**TASK REQUIREMENTS:** Take the entries that follow and return exactly the lines from the one holding "- PE: a second" through the one holding "- It carries", both included. Nothing else is needed.
RECORDS TO USE section start
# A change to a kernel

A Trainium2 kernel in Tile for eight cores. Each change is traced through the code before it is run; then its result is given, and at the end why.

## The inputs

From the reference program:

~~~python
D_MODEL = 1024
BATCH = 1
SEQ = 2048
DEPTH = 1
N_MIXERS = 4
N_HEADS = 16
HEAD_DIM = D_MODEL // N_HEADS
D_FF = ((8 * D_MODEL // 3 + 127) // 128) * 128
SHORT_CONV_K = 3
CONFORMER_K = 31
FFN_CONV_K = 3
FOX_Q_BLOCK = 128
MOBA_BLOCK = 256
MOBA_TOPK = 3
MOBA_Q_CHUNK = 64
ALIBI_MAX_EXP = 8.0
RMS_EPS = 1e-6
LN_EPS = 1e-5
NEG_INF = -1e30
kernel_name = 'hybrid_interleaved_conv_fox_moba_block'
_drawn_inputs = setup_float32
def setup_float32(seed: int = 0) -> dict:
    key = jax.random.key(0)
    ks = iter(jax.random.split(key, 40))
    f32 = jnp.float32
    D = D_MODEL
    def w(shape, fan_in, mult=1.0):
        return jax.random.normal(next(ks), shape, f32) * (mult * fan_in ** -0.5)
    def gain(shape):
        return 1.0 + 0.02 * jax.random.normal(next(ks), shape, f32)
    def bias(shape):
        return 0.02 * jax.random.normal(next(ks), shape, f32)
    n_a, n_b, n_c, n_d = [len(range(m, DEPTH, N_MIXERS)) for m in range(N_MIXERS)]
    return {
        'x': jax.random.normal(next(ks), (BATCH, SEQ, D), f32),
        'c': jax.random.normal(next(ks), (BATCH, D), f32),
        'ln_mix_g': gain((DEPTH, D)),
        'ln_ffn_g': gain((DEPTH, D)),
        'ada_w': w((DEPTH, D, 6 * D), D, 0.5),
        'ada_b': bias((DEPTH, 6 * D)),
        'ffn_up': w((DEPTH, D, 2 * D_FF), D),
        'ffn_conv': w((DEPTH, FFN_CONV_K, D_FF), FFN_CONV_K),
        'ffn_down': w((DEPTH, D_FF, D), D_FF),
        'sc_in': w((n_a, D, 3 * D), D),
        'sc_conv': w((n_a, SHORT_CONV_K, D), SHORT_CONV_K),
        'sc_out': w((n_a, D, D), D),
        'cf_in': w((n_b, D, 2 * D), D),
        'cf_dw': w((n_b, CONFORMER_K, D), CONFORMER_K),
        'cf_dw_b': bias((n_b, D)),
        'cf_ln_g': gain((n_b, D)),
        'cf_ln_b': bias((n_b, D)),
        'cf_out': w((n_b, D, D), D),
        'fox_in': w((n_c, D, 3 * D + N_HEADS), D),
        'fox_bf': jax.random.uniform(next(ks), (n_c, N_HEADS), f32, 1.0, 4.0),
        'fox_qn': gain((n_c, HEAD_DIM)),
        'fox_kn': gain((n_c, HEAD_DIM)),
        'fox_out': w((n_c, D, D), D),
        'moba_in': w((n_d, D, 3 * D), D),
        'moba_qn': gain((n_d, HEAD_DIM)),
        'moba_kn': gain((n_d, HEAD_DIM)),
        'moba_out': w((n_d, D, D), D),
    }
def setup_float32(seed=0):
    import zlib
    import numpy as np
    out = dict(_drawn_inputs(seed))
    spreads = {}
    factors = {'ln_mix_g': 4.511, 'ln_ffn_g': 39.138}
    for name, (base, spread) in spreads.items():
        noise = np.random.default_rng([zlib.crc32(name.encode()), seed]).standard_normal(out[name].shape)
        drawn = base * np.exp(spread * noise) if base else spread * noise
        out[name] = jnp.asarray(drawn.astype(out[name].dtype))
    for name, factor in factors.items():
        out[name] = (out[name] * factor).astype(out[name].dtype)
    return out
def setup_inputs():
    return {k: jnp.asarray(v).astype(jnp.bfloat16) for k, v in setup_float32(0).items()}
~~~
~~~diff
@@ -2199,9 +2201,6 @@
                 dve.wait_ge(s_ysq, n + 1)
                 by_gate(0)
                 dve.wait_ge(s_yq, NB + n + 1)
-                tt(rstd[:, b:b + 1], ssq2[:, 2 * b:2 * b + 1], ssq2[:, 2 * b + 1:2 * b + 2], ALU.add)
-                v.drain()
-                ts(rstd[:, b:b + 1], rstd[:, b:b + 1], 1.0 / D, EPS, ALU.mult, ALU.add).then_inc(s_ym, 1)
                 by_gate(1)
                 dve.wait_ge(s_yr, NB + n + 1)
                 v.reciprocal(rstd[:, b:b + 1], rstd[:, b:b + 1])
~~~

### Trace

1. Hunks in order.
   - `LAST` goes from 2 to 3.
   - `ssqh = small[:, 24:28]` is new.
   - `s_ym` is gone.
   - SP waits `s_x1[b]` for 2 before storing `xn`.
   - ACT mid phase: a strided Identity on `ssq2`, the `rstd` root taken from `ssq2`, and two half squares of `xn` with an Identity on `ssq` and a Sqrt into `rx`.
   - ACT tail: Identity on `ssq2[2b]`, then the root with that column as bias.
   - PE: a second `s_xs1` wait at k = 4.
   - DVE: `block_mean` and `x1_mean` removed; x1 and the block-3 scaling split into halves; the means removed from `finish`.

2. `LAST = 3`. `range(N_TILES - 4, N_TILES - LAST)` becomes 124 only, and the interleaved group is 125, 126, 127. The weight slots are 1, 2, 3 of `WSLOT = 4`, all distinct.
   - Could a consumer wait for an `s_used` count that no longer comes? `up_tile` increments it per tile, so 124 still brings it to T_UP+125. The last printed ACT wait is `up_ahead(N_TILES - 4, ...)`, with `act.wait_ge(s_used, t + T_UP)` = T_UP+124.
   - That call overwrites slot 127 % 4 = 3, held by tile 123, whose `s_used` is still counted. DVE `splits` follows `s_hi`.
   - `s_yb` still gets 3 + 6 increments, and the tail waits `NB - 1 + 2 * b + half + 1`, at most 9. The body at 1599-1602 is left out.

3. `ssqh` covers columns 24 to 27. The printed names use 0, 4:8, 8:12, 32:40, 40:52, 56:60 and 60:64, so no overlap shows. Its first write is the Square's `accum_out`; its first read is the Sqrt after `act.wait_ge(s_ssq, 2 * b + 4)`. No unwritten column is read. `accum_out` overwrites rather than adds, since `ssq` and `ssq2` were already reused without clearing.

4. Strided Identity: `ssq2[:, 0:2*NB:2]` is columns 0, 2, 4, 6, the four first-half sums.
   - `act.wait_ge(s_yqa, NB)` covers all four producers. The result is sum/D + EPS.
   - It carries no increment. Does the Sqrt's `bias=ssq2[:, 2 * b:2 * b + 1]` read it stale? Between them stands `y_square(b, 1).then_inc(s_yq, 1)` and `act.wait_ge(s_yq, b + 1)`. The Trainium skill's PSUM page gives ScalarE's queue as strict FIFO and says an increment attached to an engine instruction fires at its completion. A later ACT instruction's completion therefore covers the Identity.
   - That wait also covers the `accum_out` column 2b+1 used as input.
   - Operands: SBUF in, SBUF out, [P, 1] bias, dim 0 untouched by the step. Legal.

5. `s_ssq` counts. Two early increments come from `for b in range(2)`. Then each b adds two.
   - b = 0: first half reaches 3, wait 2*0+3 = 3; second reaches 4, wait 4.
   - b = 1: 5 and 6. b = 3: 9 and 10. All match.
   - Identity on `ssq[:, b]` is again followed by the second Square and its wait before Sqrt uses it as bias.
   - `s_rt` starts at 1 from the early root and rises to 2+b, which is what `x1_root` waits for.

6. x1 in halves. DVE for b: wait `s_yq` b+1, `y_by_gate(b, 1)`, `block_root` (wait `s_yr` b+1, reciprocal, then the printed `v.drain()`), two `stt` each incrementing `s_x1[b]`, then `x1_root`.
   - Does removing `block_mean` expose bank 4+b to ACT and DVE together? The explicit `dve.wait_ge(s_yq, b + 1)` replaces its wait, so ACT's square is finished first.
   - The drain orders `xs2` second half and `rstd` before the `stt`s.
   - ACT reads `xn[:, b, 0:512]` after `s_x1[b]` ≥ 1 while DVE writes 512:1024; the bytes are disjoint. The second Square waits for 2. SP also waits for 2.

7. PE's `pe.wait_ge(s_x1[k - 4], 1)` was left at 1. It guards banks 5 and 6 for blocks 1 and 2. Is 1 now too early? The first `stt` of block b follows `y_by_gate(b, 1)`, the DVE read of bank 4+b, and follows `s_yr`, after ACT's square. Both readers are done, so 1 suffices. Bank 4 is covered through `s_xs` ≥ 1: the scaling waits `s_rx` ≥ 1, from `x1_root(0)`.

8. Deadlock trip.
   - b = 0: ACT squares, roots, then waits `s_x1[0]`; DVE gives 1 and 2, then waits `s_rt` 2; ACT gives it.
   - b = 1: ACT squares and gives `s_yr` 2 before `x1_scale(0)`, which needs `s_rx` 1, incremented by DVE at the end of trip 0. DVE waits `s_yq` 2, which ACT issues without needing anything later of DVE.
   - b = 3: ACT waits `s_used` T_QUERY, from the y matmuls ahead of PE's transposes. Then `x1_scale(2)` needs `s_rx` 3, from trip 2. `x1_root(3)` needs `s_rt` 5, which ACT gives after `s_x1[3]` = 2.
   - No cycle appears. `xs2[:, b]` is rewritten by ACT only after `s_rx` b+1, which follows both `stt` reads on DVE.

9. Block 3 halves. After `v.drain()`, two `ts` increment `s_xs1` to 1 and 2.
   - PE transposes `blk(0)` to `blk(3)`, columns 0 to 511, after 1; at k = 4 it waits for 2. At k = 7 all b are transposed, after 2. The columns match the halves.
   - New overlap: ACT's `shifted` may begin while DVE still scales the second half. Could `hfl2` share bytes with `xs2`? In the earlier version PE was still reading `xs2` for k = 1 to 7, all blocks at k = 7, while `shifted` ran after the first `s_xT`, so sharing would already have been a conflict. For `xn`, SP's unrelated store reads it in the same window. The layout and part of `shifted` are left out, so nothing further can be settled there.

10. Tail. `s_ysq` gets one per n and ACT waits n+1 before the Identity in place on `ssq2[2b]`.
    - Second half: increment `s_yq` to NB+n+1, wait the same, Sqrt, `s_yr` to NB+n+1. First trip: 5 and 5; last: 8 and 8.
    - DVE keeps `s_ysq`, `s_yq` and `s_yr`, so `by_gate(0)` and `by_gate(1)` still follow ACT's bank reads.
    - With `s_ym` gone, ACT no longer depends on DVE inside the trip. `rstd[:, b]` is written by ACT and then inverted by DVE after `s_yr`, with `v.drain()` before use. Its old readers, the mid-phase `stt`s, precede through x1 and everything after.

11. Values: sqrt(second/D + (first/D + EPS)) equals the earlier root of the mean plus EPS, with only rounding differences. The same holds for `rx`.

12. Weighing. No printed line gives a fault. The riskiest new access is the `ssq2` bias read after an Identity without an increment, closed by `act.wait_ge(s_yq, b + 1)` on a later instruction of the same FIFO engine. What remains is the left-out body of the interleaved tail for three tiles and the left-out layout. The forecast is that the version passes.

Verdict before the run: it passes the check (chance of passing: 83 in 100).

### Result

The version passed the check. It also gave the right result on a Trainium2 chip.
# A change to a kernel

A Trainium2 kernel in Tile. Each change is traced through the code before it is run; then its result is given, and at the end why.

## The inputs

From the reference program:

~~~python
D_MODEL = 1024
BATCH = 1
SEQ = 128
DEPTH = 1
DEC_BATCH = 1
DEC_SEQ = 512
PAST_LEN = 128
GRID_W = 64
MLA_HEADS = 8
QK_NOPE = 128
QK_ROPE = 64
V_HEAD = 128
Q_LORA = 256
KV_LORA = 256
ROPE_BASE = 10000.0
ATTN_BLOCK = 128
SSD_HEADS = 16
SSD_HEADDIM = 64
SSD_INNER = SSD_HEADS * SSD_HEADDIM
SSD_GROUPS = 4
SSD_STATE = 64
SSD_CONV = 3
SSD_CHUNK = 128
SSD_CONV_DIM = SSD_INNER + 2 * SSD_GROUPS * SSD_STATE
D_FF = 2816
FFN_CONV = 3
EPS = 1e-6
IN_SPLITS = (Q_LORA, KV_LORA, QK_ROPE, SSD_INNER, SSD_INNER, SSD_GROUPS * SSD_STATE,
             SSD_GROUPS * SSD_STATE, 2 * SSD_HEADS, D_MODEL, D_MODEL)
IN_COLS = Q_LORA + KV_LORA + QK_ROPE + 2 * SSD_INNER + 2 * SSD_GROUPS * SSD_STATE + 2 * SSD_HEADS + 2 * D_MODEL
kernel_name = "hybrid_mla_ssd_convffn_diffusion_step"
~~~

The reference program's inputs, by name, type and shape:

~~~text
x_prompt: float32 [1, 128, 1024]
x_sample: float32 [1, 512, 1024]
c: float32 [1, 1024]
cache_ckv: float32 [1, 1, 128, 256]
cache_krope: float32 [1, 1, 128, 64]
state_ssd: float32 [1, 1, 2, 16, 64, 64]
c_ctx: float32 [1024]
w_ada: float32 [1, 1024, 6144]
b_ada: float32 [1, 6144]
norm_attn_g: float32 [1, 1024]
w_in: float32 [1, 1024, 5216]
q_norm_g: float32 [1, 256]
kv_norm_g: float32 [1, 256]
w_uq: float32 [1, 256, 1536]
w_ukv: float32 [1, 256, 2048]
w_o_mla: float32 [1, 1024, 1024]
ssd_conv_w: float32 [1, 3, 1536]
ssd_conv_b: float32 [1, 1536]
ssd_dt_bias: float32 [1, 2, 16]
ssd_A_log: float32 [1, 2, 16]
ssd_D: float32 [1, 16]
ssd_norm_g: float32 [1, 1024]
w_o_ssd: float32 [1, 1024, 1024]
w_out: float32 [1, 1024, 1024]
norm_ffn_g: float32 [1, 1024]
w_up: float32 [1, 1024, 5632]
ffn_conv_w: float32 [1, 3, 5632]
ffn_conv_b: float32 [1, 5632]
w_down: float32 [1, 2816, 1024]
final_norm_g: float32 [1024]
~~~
RECORDS TO USE section end
**THE COMPLETED TASK:**
   - PE: a second `s_xs1` wait at k = 4.
   - DVE: `block_mean` and `x1_mean` removed; x1 and the block-3 scaling split into halves; the means removed from `finish`.

2. `LAST = 3`. `range(N_TILES - 4, N_TILES - LAST)` becomes 124 only, and the interleaved group is 125, 126, 127. The weight slots are 1, 2, 3 of `WSLOT = 4`, all distinct.
   - Could a consumer wait for an `s_used` count that no longer comes? `up_tile` increments it per tile, so 124 still brings it to T_UP+125. The last printed ACT wait is `up_ahead(N_TILES - 4, ...)`, with `act.wait_ge(s_used, t + T_UP)` = T_UP+124.
   - That call overwrites slot 127 % 4 = 3, held by tile 123, whose `s_used` is still counted. DVE `splits` follows `s_hi`.
   - `s_yb` still gets 3 + 6 increments, and the tail waits `NB - 1 + 2 * b + half + 1`, at most 9. The body at 1599-1602 is left out.

3. `ssqh` covers columns 24 to 27. The printed names use 0, 4:8, 8:12, 32:40, 40:52, 56:60 and 60:64, so no overlap shows. Its first write is the Square's `accum_out`; its first read is the Sqrt after `act.wait_ge(s_ssq, 2 * b + 4)`. No unwritten column is read. `accum_out` overwrites rather than adds, since `ssq` and `ssq2` were already reused without clearing.

4. Strided Identity: `ssq2[:, 0:2*NB:2]` is columns 0, 2, 4, 6, the four first-half sums.
   - `act.wait_ge(s_yqa, NB)` covers all four producers. The result is sum/D + EPS.
   - It carries no increment. Does the Sqrt's `bias=ssq2[:, 2 * b:2 * b + 1]` read it stale? Between them stands `y_square(b, 1).then_inc(s_yq, 1)` and `act.wait_ge(s_yq, b + 1)`. The Trainium skill's PSUM page gives ScalarE's queue as strict FIFO and says an increment attached to an engine instruction fires at its completion. A later ACT instruction's completion therefore covers the Identity.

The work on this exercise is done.